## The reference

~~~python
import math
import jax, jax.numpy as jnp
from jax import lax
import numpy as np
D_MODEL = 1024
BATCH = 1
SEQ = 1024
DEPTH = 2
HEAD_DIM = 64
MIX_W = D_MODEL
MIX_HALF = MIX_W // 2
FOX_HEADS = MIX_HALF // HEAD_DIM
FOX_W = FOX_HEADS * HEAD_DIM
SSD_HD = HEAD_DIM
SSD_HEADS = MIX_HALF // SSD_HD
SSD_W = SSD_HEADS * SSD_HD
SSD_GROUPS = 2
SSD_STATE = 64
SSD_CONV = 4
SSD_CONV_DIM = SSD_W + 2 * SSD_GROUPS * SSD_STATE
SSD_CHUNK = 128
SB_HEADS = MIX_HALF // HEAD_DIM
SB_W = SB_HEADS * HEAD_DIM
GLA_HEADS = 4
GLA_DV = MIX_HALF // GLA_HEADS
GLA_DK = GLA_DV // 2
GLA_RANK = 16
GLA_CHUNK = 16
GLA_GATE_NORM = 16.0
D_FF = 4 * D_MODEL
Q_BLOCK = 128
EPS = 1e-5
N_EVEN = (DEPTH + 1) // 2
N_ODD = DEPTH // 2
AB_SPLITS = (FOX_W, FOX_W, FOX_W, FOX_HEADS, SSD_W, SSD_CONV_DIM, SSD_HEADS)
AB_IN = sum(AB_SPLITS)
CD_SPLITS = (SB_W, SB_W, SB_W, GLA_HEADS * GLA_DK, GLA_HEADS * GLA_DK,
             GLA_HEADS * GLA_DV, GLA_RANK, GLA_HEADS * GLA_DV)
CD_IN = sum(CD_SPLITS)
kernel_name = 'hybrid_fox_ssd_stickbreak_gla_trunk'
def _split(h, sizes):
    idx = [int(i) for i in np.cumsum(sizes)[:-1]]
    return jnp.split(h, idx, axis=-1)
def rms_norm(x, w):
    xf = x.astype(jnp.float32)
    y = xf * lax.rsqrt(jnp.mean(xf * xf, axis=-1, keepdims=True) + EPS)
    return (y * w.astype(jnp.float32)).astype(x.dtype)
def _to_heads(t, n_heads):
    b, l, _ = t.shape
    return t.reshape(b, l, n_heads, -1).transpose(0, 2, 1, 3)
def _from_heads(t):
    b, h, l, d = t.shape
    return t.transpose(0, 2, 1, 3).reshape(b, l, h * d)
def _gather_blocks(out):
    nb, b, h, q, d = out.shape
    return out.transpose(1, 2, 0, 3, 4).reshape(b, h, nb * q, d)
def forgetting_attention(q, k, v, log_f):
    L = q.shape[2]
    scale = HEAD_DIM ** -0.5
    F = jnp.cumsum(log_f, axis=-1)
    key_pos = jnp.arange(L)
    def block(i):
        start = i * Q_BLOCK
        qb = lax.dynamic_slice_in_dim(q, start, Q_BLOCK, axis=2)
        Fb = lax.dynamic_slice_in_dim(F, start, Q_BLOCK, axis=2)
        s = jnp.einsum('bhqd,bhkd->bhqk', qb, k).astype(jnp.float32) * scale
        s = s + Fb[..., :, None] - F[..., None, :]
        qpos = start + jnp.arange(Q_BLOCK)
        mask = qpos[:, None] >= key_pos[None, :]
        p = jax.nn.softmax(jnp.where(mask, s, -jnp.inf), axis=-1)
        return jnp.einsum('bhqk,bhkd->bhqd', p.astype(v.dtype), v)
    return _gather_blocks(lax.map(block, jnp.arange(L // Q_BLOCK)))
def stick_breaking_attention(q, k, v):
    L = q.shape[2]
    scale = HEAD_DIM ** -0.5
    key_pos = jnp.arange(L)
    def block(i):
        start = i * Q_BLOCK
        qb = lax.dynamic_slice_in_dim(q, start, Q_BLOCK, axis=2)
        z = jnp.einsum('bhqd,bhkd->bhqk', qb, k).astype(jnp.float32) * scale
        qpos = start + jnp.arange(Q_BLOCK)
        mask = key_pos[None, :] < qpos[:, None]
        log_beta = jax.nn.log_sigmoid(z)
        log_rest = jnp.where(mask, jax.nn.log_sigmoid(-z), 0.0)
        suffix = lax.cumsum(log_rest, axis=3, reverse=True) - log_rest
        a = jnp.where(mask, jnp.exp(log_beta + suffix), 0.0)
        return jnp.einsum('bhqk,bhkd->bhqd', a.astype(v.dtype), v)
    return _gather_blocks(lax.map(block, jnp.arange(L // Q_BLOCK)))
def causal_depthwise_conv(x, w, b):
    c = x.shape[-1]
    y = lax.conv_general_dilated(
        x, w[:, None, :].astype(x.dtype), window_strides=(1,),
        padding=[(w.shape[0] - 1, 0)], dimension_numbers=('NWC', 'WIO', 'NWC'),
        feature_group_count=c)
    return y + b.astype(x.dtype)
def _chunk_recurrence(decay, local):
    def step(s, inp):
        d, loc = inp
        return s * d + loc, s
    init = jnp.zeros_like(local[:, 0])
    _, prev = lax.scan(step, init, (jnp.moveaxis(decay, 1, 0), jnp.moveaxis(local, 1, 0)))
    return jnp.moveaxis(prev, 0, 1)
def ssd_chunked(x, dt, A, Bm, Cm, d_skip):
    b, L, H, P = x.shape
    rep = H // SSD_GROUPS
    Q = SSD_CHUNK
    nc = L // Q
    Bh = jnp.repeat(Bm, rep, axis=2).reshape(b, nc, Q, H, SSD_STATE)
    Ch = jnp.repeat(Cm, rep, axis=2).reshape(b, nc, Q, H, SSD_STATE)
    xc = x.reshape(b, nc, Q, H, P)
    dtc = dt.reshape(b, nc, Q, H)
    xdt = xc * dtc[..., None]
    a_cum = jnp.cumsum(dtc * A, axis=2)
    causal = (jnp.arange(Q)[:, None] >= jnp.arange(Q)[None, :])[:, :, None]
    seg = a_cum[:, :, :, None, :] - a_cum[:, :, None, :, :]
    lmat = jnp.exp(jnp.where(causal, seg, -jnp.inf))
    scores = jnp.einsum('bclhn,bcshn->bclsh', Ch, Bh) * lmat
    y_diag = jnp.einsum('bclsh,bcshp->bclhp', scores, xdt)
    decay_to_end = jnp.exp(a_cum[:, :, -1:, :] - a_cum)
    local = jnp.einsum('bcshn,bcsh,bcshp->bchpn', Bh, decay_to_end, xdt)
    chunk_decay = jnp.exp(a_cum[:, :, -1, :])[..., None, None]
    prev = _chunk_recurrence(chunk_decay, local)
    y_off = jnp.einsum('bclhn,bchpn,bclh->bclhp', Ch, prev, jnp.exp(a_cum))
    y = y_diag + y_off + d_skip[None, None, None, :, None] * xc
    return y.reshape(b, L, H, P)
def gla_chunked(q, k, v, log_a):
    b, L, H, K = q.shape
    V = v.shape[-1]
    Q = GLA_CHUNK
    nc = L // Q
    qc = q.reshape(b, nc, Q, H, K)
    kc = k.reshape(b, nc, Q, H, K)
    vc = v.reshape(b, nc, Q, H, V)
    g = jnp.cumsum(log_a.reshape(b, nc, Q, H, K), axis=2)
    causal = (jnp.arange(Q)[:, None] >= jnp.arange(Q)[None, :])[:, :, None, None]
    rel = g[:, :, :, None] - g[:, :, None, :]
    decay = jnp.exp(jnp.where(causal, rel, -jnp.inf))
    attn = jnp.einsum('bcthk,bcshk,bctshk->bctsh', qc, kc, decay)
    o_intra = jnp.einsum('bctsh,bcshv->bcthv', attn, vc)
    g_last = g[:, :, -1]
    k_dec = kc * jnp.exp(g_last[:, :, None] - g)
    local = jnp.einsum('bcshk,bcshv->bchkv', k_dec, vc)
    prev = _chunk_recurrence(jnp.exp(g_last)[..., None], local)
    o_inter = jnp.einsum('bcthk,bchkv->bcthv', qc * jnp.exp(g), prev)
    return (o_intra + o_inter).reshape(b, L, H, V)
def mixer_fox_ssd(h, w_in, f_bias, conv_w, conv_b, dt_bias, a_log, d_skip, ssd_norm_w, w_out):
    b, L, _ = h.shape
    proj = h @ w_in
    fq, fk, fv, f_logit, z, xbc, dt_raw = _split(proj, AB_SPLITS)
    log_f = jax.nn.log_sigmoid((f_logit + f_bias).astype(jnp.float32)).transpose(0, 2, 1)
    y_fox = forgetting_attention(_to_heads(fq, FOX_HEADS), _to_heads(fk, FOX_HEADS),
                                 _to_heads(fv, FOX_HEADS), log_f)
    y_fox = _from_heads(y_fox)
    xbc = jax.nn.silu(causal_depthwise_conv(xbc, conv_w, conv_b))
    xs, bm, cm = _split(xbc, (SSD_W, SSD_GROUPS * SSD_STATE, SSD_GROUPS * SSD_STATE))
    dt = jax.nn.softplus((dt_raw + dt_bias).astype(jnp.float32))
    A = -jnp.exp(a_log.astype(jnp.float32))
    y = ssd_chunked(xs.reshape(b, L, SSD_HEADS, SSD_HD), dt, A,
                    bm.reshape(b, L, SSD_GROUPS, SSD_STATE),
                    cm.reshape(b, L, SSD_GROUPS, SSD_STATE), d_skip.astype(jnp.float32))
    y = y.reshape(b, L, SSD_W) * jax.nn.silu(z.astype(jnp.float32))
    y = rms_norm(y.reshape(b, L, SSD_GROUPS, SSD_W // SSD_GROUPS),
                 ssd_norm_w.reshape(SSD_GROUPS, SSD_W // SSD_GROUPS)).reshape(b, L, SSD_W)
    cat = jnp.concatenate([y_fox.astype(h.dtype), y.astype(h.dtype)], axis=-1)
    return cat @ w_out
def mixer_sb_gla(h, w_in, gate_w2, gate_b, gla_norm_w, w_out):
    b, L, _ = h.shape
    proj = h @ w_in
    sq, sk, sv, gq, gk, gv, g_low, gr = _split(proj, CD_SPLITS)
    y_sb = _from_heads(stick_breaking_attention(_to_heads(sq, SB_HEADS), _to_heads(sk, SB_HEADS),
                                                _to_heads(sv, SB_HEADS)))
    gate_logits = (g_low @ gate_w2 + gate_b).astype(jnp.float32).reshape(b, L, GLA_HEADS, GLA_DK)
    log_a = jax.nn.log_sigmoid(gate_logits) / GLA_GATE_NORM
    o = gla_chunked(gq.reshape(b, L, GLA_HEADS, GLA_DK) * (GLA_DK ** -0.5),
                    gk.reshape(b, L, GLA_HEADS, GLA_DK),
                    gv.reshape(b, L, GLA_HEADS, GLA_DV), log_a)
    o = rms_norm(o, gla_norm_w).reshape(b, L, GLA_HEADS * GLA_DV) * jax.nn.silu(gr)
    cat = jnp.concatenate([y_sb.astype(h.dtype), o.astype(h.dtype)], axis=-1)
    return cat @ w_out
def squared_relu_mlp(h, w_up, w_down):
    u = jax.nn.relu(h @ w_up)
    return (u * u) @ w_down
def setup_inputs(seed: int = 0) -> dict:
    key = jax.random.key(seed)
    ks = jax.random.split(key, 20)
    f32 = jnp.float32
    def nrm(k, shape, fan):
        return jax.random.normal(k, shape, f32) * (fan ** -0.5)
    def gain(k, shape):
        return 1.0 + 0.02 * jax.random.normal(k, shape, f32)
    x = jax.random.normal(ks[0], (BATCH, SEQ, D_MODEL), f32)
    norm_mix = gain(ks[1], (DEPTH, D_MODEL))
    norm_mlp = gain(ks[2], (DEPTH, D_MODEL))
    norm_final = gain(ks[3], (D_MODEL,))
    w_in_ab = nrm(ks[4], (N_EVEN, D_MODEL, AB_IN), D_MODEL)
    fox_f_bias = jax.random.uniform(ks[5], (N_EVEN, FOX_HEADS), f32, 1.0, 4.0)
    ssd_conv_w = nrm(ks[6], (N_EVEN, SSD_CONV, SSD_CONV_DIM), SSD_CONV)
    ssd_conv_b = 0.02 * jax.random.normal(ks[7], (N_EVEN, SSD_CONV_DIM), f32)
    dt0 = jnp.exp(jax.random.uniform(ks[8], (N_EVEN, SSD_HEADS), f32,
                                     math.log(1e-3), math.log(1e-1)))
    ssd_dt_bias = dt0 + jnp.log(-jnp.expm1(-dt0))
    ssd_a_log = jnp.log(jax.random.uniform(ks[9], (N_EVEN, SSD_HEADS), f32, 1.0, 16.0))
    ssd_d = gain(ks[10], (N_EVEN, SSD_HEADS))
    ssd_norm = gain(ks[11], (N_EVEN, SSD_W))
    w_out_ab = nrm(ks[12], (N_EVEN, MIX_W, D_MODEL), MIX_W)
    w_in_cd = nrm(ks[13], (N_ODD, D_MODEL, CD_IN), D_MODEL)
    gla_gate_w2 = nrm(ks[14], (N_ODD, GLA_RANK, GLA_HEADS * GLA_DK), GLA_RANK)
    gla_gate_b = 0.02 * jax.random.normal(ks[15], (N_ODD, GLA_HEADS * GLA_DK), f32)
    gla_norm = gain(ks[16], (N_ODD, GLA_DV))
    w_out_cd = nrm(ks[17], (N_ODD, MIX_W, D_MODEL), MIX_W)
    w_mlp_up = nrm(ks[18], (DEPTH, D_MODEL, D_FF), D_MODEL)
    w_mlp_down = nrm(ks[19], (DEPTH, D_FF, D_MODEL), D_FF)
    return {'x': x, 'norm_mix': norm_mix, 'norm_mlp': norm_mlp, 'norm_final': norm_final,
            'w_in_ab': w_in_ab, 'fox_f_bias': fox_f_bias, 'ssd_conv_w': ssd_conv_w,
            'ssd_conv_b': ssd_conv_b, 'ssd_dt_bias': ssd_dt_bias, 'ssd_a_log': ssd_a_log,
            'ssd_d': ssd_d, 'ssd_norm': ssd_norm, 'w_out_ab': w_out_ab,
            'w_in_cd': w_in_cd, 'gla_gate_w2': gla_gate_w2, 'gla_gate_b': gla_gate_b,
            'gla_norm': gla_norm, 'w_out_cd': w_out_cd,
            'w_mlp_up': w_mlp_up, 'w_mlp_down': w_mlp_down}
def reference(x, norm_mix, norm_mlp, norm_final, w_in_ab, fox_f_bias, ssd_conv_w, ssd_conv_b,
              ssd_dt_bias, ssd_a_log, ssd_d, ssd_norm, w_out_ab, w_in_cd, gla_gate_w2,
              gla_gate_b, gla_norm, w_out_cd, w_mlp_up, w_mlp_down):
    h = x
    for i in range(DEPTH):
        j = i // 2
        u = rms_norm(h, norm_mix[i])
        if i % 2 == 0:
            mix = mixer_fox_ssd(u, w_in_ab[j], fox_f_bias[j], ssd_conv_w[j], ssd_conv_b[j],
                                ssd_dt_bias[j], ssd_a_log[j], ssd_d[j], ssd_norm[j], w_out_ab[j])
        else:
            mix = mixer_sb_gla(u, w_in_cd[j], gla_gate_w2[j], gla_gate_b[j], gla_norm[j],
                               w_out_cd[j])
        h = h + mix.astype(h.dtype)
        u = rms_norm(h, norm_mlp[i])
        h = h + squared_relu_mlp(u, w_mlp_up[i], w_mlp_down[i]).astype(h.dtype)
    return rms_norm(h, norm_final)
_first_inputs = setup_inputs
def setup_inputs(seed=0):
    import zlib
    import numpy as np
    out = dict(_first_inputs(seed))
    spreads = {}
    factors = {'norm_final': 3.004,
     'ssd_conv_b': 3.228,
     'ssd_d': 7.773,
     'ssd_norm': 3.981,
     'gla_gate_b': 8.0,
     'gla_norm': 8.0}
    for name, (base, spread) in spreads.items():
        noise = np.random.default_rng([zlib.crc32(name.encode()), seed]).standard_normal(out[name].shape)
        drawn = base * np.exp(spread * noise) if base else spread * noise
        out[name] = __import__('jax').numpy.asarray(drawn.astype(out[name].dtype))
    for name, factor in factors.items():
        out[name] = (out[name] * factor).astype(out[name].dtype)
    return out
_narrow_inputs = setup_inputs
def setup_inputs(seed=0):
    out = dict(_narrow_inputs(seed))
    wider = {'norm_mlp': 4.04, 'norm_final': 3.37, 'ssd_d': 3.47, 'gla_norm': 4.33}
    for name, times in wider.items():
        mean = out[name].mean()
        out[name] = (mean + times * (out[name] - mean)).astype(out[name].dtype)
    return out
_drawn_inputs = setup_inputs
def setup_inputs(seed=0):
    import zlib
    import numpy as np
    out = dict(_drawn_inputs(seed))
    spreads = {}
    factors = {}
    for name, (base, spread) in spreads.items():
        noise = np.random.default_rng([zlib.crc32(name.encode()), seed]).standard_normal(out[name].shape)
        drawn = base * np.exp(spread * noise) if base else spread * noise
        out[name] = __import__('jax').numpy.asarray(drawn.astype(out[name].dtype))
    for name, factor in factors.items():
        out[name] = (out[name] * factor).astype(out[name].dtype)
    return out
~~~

_Exercise brief_: Using the entries above, give again exactly the lines from the line holding "GLA_DK = GLA_DV // 2" through the line holding "y = xf * lax.rsqrt(jnp.mean(xf". Include both end lines and nothing else.

_Response to this task_:
GLA_DK = GLA_DV // 2
GLA_RANK = 16
GLA_CHUNK = 16
GLA_GATE_NORM = 16.0
D_FF = 4 * D_MODEL
Q_BLOCK = 128
EPS = 1e-5
N_EVEN = (DEPTH + 1) // 2
N_ODD = DEPTH // 2
AB_SPLITS = (FOX_W, FOX_W, FOX_W, FOX_HEADS, SSD_W, SSD_CONV_DIM, SSD_HEADS)
AB_IN = sum(AB_SPLITS)
CD_SPLITS = (SB_W, SB_W, SB_W, GLA_HEADS * GLA_DK, GLA_HEADS * GLA_DK,
             GLA_HEADS * GLA_DV, GLA_RANK, GLA_HEADS * GLA_DV)
CD_IN = sum(CD_SPLITS)
kernel_name = 'hybrid_fox_ssd_stickbreak_gla_trunk'
def _split(h, sizes):
    idx = [int(i) for i in np.cumsum(sizes)[:-1]]
    return jnp.split(h, idx, axis=-1)
def rms_norm(x, w):
    xf = x.astype(jnp.float32)
    y = xf * lax.rsqrt(jnp.mean(xf * xf, axis=-1, keepdims=True) + EPS)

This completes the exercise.